(Data entries)
"""

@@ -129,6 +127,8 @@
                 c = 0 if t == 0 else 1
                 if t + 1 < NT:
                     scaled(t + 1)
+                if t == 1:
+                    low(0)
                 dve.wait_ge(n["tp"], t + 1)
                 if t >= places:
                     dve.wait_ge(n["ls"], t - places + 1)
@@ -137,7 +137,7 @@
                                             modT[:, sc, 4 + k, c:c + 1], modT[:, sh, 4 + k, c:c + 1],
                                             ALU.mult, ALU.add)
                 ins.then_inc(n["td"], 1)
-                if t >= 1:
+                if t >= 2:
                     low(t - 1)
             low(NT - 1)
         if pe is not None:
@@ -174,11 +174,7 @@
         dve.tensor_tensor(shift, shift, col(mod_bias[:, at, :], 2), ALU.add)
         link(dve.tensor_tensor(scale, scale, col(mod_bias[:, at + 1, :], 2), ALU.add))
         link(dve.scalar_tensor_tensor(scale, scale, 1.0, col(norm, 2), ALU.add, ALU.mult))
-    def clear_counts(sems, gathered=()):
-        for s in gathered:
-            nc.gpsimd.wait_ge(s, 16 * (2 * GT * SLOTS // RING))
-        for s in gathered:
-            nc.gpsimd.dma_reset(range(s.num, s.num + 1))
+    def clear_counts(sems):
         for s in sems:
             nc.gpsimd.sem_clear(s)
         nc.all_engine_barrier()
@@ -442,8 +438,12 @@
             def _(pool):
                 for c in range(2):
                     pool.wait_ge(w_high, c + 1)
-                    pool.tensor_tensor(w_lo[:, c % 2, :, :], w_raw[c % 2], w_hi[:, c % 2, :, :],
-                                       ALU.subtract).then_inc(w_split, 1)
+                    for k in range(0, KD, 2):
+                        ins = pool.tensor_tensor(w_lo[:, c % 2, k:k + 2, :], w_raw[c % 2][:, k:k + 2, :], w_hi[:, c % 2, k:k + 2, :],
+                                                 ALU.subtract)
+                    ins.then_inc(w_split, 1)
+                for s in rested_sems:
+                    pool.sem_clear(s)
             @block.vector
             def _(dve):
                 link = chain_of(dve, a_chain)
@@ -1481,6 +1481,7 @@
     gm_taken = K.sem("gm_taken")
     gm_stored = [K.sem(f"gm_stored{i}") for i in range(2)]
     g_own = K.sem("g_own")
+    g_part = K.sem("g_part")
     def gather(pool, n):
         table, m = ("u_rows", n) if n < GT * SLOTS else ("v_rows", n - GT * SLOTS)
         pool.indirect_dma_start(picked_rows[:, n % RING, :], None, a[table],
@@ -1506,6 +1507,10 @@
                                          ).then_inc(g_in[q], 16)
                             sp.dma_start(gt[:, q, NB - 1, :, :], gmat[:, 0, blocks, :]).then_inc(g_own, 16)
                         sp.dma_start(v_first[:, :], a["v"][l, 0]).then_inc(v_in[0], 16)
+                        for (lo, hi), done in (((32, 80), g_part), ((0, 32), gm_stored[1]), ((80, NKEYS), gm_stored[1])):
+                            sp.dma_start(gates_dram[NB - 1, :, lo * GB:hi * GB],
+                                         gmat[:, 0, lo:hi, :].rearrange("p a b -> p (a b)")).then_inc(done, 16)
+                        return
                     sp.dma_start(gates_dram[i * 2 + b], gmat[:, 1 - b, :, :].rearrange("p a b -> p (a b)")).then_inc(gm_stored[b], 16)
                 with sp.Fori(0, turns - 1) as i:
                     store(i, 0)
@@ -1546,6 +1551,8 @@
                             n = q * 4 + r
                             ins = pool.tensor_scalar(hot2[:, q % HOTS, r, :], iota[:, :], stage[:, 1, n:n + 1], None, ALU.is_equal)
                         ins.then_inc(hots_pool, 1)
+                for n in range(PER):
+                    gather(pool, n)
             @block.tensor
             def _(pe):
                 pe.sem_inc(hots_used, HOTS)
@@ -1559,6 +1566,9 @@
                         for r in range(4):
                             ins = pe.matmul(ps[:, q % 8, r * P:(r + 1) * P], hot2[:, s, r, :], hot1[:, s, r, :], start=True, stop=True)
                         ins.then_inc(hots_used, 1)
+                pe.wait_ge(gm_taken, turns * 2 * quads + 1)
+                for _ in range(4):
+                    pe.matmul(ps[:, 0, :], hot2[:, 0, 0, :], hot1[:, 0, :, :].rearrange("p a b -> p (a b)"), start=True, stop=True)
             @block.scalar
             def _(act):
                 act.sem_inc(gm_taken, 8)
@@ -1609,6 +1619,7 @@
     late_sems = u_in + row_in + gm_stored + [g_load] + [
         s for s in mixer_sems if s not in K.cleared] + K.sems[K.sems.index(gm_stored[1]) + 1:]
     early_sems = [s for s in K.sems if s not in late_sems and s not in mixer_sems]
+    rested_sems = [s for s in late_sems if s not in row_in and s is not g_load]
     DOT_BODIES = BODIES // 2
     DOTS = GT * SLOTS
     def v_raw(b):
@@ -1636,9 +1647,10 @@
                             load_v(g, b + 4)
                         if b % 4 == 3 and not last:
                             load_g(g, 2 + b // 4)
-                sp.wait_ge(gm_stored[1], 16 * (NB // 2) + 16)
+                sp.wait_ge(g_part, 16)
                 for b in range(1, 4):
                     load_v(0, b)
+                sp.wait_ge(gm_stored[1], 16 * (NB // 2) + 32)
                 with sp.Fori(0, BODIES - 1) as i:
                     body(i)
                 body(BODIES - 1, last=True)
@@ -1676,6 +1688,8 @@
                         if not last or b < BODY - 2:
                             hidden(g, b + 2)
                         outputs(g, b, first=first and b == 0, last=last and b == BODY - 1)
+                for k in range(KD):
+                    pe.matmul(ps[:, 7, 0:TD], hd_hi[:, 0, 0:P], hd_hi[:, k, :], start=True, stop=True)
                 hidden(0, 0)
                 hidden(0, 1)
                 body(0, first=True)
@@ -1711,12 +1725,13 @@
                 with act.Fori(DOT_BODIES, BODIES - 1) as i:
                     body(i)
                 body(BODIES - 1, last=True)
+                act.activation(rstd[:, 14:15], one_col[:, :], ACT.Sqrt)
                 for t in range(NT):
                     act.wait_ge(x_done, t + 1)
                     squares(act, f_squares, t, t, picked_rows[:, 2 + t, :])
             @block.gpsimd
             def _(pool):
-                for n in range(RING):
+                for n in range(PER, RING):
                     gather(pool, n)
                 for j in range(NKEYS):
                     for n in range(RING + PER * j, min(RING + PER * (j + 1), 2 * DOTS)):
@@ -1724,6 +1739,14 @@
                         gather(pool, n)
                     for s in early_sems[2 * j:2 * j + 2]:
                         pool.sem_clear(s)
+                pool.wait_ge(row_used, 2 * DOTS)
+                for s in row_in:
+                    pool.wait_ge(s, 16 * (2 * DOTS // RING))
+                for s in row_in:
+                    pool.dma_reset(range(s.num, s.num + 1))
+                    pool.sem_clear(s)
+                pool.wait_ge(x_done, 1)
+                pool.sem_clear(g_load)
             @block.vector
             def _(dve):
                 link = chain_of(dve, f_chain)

"""

Exercise brief ->
Filter the records for the word "RING" and show every line that has it.

Solution ->
-            nc.gpsimd.wait_ge(s, 16 * (2 * GT * SLOTS // RING))
         pool.indirect_dma_start(picked_rows[:, n % RING, :], None, a[table],
-                for n in range(RING):
+                for n in range(PER, RING):
                     for n in range(RING + PER * j, min(RING + PER * (j + 1), 2 * DOTS)):
+                    pool.wait_ge(s, 16 * (2 * DOTS // RING))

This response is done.